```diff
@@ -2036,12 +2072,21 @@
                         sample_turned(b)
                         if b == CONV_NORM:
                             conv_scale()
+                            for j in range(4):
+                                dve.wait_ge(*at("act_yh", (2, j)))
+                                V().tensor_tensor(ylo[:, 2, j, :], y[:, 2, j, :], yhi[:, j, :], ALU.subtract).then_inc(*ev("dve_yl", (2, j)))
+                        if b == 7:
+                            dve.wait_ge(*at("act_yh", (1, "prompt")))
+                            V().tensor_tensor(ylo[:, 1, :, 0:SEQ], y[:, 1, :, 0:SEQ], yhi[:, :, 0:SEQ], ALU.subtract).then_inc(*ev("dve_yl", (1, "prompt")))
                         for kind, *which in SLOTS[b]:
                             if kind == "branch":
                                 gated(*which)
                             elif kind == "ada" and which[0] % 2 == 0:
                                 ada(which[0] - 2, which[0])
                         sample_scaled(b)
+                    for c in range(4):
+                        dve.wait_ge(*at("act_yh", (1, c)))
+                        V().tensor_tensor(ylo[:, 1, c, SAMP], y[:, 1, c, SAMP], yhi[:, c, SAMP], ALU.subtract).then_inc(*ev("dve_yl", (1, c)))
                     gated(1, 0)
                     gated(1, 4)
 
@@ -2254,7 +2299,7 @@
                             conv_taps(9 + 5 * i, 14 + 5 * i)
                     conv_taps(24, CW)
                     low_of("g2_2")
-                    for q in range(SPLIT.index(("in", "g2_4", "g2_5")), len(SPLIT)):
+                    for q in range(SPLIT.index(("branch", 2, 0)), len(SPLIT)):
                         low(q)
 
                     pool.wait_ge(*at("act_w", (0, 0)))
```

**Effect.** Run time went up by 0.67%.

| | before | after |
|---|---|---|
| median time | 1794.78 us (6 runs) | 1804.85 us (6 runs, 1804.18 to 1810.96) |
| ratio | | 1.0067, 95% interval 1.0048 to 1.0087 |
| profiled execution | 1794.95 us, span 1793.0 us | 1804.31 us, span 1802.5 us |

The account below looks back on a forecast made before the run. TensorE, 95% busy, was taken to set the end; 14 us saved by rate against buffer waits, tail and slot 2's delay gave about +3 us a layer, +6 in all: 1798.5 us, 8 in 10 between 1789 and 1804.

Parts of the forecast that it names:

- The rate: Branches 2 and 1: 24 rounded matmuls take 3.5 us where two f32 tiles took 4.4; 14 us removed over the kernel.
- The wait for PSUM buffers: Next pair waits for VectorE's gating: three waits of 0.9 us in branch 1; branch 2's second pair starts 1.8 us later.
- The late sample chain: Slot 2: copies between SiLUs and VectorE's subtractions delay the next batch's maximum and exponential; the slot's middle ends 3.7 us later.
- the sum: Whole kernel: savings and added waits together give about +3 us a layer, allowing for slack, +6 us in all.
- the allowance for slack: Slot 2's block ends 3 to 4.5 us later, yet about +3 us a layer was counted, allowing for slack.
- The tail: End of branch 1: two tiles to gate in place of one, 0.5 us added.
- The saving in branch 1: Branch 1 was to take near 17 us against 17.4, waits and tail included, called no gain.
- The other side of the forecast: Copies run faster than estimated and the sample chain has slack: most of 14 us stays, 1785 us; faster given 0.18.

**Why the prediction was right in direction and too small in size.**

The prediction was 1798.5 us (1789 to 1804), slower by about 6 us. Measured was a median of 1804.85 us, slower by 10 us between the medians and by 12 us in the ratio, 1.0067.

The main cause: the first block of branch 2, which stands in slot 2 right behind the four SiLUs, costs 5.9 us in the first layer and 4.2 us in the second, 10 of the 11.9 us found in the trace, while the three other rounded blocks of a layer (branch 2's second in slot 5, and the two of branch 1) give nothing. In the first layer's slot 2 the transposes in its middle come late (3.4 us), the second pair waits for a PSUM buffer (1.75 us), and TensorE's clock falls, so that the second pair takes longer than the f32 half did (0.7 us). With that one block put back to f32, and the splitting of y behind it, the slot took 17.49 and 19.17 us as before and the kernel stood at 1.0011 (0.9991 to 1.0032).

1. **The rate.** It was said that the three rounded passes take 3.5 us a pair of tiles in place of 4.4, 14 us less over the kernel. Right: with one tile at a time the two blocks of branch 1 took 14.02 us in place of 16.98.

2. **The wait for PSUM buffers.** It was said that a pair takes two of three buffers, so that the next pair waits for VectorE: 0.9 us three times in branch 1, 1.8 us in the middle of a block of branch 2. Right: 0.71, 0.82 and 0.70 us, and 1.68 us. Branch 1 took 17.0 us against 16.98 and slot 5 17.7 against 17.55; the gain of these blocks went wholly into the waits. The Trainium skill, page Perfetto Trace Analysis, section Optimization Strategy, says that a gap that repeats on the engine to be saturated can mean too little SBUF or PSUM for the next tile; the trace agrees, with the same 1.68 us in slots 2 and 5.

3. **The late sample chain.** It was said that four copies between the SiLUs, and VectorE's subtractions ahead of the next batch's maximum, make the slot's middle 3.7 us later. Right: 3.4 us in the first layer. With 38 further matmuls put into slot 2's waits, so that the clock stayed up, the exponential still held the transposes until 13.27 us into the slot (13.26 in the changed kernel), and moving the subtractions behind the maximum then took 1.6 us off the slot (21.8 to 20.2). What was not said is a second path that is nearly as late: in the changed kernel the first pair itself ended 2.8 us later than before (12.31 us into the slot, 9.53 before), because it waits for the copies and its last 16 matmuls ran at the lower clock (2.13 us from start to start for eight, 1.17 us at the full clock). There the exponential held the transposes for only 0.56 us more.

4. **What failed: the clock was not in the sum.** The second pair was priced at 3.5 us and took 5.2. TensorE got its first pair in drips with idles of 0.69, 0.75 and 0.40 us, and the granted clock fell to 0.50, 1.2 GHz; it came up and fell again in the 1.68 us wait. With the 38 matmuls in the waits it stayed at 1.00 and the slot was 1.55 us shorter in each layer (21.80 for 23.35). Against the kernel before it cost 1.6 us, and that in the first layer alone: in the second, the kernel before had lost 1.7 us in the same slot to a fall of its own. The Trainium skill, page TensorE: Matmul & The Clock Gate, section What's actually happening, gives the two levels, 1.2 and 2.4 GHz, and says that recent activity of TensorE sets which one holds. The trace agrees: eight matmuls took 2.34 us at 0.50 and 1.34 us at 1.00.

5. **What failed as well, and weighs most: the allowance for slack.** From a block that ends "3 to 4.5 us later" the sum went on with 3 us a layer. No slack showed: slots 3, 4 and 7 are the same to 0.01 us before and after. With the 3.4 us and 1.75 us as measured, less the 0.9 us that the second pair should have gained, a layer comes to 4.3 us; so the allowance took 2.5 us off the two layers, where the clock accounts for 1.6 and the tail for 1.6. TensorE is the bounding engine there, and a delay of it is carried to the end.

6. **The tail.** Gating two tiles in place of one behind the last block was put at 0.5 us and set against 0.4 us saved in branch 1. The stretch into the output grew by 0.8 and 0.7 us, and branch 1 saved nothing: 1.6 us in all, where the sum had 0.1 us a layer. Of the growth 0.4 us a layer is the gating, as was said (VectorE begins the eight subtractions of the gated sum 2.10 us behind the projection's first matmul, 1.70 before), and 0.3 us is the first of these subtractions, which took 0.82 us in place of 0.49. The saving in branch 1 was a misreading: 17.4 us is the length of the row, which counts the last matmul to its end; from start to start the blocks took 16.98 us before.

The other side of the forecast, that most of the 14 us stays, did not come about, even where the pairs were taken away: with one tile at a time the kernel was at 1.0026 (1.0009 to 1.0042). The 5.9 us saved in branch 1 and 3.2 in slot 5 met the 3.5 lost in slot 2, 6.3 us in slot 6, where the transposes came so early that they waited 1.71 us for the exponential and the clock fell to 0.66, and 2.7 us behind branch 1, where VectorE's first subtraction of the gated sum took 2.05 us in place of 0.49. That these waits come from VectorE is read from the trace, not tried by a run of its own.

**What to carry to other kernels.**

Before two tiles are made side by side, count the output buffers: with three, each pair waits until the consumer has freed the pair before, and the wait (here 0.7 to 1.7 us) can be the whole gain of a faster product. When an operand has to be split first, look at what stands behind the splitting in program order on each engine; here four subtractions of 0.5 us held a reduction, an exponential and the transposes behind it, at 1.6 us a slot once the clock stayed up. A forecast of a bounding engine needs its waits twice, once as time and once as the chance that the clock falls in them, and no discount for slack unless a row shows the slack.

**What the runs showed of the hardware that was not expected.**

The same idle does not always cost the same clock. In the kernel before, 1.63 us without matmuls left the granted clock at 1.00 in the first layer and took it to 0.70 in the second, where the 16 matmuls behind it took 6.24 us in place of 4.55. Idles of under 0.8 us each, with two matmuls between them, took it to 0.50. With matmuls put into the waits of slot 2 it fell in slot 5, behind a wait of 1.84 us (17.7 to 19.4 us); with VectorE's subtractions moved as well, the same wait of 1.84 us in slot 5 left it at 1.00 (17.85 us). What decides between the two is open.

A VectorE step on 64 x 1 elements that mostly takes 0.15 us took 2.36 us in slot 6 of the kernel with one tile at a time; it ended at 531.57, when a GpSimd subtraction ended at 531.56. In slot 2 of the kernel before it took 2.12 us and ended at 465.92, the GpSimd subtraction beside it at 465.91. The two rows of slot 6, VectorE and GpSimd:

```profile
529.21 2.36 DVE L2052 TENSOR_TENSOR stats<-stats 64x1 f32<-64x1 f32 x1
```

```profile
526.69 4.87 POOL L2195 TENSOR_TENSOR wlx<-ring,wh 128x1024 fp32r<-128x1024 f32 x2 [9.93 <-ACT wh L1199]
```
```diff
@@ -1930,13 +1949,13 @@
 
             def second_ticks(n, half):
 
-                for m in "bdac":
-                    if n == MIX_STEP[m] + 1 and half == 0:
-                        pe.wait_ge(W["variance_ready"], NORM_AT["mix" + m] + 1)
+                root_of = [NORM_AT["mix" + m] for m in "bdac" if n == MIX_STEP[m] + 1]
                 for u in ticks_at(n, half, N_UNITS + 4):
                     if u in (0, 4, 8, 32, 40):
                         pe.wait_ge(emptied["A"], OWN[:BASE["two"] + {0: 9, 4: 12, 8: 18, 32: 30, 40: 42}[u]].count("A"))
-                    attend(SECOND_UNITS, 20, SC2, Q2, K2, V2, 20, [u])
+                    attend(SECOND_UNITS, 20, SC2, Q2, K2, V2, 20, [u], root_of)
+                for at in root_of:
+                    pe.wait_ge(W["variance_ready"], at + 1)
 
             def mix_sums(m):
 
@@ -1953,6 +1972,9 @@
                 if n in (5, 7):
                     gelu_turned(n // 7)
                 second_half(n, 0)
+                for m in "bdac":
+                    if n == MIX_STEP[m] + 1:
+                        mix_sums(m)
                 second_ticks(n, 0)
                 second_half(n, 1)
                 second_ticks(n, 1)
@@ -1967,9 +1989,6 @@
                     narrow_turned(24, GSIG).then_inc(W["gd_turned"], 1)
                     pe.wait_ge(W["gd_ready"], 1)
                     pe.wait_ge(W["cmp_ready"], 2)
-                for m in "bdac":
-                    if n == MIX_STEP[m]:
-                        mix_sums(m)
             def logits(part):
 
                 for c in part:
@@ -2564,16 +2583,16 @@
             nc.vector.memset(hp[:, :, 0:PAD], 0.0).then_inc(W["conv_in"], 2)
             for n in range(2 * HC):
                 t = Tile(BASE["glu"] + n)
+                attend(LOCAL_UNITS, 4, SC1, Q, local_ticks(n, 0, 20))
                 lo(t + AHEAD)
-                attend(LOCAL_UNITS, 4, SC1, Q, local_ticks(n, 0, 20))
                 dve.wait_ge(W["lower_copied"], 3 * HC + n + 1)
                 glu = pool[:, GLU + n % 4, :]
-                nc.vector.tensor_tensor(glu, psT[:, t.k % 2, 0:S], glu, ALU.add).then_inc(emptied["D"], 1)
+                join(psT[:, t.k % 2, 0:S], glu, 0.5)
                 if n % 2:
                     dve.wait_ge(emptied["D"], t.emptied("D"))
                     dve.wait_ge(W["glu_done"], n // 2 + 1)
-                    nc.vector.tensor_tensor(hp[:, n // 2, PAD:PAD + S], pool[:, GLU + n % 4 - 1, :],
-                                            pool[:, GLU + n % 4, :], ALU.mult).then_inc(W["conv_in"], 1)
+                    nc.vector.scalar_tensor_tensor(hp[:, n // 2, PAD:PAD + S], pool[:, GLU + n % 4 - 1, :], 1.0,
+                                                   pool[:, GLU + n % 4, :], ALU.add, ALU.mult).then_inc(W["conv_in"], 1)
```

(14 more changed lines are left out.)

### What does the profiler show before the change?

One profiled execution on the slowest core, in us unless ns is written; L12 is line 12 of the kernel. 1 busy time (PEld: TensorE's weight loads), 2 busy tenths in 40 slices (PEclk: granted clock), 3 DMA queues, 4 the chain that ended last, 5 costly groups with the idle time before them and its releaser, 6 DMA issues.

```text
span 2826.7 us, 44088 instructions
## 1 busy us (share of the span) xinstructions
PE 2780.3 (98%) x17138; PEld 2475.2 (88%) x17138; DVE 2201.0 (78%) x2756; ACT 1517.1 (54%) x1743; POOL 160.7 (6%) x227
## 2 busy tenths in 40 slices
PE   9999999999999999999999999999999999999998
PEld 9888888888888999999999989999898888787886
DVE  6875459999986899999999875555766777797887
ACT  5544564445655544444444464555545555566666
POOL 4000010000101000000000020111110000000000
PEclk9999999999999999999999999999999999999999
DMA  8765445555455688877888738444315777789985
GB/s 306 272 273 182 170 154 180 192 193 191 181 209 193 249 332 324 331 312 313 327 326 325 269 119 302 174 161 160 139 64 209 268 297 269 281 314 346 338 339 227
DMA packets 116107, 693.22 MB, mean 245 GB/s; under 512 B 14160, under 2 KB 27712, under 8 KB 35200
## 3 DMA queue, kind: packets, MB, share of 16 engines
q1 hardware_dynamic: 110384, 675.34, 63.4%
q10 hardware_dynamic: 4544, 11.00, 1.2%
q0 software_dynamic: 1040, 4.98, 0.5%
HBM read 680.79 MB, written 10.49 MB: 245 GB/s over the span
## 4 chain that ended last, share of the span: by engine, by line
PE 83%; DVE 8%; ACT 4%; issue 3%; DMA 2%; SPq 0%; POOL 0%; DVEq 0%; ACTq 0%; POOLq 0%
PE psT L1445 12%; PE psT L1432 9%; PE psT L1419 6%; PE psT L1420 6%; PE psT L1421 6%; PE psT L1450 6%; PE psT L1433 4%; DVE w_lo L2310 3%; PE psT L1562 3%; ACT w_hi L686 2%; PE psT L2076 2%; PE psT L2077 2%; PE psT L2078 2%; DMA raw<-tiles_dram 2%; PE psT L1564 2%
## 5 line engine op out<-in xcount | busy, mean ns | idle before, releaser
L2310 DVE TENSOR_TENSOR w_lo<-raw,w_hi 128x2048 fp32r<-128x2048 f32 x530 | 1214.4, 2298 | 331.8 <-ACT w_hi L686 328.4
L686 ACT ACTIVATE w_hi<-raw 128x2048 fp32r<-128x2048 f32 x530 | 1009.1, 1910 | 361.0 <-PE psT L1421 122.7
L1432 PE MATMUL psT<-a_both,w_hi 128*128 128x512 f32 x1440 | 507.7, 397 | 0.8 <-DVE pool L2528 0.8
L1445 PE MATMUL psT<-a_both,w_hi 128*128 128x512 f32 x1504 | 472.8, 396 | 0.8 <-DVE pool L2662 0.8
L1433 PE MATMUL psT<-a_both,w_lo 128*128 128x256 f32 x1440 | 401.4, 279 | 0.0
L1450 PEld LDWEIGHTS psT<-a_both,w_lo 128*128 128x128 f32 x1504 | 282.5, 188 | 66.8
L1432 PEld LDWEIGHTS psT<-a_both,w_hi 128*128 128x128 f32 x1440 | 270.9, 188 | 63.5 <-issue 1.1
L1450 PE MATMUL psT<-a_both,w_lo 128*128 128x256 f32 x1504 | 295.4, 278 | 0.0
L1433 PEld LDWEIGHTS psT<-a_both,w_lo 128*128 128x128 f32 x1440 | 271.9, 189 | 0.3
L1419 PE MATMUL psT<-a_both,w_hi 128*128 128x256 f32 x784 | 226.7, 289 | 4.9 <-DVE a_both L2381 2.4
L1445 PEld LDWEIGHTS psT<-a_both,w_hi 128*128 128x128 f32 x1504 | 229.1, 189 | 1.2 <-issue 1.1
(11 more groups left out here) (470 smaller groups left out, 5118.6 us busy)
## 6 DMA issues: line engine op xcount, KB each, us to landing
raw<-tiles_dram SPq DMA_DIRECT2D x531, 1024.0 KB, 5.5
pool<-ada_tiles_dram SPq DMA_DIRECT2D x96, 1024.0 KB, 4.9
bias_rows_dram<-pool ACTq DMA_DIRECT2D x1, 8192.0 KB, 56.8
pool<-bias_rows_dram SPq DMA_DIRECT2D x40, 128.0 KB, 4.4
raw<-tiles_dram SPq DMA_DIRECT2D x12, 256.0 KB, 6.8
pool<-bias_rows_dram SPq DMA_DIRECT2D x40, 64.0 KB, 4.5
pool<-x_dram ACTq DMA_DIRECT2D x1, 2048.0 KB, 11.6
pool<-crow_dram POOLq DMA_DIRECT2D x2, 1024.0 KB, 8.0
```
::::::::
WHAT THE TASK ASKS:
When the line with "Parts of the" is reached in the data above, start copying there, and copy each line exactly until the line with "- The rate: Branches" has been copied; copy nothing else.

EXPECTED ANSWER:
Parts of the forecast that it names:

- The rate: Branches 2 and 1: 24 rounded matmuls take 3.5 us where two f32 tiles took 4.4; 14 us removed over the kernel.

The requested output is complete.